### Problem to solve
The response must hold only the lines from the line containing "9. Neighbours on" through the end of the listing, exactly as written.
*** Supplied records ***
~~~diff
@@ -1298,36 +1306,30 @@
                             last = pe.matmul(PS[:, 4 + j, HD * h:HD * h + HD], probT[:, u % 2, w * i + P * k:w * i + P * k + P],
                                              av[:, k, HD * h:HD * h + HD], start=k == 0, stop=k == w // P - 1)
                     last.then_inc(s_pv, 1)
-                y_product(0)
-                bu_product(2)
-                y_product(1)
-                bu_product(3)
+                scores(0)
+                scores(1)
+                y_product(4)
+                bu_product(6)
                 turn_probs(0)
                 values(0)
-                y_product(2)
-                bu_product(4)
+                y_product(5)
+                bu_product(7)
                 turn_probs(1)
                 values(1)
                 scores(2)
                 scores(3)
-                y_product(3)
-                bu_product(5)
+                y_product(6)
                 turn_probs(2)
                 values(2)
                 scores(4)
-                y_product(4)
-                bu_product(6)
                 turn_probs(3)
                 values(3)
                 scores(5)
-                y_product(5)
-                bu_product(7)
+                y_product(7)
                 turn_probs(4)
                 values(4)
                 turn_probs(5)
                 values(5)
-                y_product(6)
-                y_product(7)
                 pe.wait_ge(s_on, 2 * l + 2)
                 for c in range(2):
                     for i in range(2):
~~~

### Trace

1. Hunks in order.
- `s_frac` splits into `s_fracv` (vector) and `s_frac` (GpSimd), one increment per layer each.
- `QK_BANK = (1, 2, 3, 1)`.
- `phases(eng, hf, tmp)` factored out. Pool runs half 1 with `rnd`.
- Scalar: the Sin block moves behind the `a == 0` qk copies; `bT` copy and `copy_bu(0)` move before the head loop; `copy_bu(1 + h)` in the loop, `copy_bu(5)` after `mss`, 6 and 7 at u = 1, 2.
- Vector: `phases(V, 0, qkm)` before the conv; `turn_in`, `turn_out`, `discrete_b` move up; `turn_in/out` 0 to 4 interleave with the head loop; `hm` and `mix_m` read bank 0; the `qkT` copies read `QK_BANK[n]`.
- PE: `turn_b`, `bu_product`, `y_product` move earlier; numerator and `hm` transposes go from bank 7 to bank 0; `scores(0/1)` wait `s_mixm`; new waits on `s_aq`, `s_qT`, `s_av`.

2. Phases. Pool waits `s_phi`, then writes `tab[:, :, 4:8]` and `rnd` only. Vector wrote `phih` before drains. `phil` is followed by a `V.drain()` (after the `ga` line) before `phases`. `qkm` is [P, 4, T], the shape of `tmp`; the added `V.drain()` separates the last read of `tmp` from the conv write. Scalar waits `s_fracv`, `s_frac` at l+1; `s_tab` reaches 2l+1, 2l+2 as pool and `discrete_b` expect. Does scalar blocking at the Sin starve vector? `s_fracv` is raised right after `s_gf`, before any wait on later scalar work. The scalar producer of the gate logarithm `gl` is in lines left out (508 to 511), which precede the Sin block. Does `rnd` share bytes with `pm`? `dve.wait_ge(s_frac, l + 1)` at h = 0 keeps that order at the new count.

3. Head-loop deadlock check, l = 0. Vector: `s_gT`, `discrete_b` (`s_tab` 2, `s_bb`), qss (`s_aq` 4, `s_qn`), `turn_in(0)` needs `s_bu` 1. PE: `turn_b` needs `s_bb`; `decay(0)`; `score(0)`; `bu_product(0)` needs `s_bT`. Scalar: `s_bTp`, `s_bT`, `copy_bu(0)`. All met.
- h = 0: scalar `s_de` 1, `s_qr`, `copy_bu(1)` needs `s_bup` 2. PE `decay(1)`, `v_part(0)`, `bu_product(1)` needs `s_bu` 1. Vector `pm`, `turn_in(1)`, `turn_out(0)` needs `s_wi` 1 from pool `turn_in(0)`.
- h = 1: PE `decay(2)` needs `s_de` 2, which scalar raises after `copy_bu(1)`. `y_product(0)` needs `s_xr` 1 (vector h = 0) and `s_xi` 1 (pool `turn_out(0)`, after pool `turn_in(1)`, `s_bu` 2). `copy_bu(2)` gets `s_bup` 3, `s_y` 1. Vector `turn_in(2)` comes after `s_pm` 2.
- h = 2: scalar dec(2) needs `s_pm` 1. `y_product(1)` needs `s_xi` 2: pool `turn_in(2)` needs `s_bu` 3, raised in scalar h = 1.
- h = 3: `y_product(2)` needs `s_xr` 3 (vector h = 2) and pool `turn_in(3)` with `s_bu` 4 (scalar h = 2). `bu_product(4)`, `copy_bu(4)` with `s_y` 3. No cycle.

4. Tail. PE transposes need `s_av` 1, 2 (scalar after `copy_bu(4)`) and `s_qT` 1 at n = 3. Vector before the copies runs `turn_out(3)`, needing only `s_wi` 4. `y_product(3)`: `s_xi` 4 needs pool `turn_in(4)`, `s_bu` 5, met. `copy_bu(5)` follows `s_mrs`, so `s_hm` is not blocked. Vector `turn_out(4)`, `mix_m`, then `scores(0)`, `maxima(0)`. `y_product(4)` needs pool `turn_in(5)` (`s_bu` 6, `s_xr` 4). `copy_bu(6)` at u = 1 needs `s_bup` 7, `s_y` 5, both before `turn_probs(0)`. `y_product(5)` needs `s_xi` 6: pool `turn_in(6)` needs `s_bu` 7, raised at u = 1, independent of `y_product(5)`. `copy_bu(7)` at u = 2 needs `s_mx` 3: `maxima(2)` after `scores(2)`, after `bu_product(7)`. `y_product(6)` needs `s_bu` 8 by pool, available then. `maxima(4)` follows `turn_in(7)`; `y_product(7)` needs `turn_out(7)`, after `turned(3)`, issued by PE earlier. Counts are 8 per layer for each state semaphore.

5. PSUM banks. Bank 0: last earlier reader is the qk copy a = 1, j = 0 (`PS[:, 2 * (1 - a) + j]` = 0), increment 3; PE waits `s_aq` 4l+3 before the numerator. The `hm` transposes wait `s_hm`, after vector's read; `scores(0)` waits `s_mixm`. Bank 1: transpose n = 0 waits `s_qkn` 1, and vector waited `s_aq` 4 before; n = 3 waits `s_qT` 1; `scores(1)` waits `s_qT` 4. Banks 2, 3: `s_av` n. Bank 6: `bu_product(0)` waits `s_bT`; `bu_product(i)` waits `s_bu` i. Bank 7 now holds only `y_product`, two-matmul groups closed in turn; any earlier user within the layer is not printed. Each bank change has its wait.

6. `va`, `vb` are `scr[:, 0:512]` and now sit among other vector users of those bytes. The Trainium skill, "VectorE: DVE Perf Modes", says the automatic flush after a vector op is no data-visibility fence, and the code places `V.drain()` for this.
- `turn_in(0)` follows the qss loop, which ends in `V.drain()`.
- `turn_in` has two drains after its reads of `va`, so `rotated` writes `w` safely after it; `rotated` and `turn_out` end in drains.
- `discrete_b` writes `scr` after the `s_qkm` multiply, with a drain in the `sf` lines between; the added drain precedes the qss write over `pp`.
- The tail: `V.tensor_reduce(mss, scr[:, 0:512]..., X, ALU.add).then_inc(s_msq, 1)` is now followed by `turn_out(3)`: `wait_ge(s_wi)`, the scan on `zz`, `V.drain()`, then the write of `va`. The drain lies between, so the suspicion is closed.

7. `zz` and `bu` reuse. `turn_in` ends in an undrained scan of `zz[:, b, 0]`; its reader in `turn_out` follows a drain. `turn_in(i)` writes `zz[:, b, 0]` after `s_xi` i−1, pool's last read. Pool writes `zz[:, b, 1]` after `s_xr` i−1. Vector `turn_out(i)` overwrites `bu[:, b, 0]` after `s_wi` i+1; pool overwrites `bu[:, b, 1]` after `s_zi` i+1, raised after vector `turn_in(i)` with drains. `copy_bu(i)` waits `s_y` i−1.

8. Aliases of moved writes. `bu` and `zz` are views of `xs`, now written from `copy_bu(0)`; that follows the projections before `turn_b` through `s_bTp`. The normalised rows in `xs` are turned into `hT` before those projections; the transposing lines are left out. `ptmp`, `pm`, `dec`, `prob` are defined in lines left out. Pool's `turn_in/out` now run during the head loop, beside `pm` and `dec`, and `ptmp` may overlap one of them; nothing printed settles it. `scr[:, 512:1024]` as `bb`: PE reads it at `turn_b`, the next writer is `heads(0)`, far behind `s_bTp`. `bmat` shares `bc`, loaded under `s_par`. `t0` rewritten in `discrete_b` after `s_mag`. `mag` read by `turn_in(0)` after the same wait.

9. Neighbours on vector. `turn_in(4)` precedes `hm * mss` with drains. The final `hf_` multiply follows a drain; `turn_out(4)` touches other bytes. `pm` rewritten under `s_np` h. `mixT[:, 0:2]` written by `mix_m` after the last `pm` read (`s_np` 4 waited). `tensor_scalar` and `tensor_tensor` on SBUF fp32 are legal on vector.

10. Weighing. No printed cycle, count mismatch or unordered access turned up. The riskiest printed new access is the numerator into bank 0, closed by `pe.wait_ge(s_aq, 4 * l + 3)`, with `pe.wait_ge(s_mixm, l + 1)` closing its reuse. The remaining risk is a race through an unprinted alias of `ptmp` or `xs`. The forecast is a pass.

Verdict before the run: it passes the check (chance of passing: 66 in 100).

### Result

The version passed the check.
***
### Solution for this task
9. Neighbours on vector. `turn_in(4)` precedes `hm * mss` with drains. The final `hf_` multiply follows a drain; `turn_out(4)` touches other bytes. `pm` rewritten under `s_np` h. `mixT[:, 0:2]` written by `mix_m` after the last `pm` read (`s_np` 4 waited). `tensor_scalar` and `tensor_tensor` on SBUF fp32 are legal on vector.

10. Weighing. No printed cycle, count mismatch or unordered access turned up. The riskiest printed new access is the numerator into bank 0, closed by `pe.wait_ge(s_aq, 4 * l + 3)`, with `pe.wait_ge(s_mixm, l + 1)` closing its reuse. The remaining risk is a race through an unprinted alias of `ptmp` or `xs`. The forecast is a pass.

Verdict before the run: it passes the check (chance of passing: 66 in 100).

### Result

The version passed the check.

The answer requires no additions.